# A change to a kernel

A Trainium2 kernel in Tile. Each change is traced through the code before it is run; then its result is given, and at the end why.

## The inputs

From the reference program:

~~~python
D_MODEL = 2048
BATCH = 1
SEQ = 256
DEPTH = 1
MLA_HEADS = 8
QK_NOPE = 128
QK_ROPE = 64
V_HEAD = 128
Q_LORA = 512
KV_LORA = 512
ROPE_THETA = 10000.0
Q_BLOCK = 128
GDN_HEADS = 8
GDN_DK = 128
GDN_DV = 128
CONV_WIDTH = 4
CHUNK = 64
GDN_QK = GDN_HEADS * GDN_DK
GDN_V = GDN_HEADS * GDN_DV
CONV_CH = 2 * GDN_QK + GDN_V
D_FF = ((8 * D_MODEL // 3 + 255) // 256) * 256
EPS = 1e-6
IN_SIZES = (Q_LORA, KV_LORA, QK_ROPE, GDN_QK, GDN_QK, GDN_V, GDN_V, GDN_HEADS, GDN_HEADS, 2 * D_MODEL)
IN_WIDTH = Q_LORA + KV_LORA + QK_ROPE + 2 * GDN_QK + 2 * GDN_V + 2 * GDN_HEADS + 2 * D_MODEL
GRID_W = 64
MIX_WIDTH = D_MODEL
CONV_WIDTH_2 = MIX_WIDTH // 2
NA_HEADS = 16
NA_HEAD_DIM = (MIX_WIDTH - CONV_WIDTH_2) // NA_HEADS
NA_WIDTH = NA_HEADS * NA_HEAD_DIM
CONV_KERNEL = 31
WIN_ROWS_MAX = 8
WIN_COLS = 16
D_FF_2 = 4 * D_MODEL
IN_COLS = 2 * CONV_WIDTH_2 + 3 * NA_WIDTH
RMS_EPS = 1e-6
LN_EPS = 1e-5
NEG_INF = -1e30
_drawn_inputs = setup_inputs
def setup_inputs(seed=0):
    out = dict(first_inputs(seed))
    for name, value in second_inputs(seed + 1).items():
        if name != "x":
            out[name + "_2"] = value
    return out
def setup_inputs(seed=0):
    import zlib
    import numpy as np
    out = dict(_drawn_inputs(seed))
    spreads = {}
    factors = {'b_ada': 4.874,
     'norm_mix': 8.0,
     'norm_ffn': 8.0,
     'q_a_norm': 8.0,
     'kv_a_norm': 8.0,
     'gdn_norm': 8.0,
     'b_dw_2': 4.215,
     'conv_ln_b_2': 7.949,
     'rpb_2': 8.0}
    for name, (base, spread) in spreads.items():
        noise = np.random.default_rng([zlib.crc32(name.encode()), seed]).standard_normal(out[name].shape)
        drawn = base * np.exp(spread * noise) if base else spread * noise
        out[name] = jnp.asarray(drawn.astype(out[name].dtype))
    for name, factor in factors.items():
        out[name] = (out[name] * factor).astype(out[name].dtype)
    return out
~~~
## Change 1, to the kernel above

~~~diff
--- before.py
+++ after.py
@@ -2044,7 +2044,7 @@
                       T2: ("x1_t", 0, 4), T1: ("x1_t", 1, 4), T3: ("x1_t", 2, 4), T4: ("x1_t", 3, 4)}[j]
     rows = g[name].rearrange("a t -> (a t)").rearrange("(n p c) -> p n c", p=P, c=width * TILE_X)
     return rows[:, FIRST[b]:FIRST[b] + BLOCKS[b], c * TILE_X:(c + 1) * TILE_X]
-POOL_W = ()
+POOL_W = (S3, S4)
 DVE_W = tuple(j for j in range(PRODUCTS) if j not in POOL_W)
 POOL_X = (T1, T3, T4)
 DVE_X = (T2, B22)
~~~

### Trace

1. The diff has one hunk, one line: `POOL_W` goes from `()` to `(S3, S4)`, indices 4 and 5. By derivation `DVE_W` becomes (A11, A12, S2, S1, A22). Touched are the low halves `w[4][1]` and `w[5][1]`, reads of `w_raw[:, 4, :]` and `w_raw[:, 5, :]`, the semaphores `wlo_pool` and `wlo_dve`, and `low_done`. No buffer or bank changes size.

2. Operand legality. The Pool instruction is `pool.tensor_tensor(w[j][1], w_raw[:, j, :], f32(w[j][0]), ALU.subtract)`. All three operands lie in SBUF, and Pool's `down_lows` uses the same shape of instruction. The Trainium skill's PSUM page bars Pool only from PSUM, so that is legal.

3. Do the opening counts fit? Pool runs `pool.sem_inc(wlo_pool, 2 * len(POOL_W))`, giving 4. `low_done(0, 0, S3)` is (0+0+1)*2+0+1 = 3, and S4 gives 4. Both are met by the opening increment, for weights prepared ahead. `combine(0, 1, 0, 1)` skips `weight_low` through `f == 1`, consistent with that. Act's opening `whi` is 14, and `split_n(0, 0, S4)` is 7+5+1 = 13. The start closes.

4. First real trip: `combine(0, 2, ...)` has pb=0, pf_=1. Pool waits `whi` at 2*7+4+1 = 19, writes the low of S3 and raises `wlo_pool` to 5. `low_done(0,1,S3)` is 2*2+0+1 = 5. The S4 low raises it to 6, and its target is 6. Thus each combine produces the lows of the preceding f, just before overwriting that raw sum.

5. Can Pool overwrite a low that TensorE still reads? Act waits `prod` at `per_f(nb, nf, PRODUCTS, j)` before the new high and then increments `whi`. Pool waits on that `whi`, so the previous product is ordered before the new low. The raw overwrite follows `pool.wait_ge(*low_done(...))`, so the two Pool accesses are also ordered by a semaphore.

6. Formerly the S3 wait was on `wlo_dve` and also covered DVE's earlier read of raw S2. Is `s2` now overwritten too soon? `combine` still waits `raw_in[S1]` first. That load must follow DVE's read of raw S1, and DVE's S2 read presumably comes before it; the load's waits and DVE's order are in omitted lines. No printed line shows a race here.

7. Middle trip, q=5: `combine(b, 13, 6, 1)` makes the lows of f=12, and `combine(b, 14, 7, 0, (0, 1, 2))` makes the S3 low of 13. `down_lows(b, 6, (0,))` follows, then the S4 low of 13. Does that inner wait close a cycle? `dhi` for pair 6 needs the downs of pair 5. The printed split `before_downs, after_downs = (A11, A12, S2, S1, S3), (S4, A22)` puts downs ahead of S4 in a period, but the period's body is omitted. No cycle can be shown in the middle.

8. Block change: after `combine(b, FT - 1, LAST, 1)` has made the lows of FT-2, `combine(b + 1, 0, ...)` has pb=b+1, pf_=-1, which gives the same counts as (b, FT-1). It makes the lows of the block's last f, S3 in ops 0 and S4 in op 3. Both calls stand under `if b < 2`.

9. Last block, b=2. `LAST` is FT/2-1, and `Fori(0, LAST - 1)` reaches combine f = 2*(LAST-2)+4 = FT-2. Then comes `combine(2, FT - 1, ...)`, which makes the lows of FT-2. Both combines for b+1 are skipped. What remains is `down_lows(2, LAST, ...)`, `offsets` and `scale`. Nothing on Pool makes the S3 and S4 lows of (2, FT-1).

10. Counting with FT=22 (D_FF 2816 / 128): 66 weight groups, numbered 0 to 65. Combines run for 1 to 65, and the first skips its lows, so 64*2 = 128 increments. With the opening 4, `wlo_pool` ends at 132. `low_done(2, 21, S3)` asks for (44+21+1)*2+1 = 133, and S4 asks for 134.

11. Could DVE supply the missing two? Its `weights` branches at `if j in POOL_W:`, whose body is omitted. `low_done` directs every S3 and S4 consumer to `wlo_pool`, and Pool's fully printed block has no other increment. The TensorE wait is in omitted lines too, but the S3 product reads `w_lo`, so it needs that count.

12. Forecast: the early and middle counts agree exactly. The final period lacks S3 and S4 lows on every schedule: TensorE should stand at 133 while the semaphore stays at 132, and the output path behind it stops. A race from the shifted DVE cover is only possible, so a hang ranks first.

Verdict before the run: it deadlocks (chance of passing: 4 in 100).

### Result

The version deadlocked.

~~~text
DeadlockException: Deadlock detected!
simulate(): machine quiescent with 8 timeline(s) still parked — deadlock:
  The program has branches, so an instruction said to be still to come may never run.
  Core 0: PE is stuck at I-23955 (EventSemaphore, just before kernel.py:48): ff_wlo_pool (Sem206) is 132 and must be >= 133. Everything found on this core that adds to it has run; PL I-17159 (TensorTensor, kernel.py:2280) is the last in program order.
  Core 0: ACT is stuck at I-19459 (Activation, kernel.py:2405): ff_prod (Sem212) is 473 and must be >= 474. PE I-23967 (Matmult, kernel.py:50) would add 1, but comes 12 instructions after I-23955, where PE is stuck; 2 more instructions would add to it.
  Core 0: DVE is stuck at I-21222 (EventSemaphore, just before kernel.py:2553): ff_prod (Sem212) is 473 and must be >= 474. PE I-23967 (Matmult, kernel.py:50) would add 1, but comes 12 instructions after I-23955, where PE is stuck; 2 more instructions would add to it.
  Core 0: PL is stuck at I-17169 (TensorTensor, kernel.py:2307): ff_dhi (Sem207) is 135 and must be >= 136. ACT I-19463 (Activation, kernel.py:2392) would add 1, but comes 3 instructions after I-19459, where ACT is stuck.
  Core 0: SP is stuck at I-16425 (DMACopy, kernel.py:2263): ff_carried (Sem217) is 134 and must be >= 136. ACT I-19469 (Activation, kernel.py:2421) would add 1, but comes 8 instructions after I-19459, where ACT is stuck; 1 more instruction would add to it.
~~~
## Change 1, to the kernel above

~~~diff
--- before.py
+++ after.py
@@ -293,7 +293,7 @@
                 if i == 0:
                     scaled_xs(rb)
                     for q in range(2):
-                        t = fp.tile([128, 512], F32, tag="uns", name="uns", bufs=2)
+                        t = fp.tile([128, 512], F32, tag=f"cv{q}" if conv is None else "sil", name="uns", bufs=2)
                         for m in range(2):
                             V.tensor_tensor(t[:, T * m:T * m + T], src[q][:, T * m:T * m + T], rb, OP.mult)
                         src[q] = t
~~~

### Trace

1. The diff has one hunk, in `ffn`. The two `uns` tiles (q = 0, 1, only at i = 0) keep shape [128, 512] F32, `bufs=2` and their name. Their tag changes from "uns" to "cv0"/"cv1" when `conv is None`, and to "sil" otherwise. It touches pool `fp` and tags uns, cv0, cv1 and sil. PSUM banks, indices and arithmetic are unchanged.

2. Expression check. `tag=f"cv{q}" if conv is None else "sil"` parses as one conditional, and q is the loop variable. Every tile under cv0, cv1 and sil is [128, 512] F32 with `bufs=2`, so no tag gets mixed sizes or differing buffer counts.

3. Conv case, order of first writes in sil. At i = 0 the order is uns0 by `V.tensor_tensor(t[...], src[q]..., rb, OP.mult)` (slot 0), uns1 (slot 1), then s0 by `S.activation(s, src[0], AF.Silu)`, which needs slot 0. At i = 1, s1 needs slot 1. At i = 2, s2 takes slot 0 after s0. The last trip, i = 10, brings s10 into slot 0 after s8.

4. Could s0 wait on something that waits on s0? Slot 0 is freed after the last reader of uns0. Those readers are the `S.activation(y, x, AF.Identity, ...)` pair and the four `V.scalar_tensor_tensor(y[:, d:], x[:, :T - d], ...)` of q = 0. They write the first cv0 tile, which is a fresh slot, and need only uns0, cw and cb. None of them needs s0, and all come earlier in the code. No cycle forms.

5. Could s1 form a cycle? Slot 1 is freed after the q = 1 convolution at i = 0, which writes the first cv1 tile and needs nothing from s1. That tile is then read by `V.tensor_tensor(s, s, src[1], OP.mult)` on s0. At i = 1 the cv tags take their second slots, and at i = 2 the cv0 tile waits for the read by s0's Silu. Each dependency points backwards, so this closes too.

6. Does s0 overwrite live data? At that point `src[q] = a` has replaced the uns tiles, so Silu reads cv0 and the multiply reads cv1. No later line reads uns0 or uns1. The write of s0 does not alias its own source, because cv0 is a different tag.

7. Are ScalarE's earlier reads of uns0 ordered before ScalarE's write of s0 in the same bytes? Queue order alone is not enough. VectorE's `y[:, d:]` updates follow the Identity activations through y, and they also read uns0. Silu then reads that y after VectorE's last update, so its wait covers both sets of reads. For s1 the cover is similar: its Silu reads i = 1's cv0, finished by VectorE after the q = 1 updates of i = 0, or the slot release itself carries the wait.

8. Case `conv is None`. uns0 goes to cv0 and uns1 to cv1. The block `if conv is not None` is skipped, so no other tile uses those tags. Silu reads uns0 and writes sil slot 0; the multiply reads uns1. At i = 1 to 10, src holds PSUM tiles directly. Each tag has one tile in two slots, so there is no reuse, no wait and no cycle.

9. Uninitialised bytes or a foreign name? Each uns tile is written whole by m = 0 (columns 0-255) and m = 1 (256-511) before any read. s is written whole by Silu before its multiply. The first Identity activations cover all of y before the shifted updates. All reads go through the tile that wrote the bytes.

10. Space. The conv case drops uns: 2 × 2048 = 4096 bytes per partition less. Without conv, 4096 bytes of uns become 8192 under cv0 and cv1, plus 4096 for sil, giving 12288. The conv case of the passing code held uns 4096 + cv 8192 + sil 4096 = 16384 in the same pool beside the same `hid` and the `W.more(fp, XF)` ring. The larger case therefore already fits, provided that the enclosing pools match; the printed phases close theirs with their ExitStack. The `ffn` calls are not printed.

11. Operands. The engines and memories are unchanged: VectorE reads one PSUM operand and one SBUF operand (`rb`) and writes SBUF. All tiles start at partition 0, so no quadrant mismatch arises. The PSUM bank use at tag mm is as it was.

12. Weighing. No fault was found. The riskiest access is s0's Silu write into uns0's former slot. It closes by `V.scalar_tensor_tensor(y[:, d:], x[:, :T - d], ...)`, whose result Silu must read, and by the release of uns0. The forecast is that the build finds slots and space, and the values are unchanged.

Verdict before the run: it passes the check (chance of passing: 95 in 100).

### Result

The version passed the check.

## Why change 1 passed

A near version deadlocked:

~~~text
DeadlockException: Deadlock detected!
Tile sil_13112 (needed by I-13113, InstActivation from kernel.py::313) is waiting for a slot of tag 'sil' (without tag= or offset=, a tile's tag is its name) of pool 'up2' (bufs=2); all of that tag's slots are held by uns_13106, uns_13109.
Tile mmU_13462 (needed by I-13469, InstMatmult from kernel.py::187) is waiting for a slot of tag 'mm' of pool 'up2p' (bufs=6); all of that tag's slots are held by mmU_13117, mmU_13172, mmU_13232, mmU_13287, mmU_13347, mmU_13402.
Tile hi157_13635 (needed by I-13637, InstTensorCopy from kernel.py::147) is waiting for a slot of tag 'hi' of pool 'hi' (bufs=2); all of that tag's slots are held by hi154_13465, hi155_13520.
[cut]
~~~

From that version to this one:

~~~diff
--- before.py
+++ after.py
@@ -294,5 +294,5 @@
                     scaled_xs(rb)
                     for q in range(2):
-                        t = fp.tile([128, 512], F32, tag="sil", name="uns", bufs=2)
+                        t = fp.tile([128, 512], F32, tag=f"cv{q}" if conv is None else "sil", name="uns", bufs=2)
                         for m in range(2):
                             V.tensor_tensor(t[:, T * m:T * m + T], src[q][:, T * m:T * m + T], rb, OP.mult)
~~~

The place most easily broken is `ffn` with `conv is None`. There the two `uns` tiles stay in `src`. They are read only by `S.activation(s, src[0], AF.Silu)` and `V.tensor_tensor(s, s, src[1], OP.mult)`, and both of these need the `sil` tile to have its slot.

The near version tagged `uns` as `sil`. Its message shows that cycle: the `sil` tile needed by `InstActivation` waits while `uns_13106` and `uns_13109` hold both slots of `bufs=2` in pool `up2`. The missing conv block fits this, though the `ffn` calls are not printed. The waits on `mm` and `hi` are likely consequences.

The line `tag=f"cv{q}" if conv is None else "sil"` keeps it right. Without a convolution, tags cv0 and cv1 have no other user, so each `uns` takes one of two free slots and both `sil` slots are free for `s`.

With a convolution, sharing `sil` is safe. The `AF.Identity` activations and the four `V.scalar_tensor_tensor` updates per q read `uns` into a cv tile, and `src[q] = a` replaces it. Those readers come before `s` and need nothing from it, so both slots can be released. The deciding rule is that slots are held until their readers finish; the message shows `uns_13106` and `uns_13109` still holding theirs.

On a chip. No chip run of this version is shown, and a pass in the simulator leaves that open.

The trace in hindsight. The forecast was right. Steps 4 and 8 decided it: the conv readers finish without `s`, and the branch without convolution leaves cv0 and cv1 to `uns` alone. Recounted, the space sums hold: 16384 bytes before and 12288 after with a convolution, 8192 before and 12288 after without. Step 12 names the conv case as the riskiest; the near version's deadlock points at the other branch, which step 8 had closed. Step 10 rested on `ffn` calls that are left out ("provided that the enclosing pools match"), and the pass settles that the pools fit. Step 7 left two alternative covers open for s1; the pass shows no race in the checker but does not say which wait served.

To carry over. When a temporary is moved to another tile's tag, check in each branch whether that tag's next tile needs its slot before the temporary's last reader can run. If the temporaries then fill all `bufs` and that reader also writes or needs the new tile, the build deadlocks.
========================================================================
• Problem statement: Could you copy each line of the material that holds "skipped"?

• Exercise answer:
9. Last block, b=2. `LAST` is FT/2-1, and `Fori(0, LAST - 1)` reaches combine f = 2*(LAST-2)+4 = FT-2. Then comes `combine(2, FT - 1, ...)`, which makes the lows of FT-2. Both combines for b+1 are skipped. What remains is `down_lows(2, LAST, ...)`, `offsets` and `scale`. Nothing on Pool makes the S3 and S4 lows of (2, FT-1).
8. Case `conv is None`. uns0 goes to cv0 and uns1 to cv1. The block `if conv is not None` is skipped, so no other tile uses those tags. Silu reads uns0 and writes sil slot 0; the multiply reads uns1. At i = 1 to 10, src holds PSUM tiles directly. Each tag has one tile in two slots, so there is no reuse, no wait and no cycle.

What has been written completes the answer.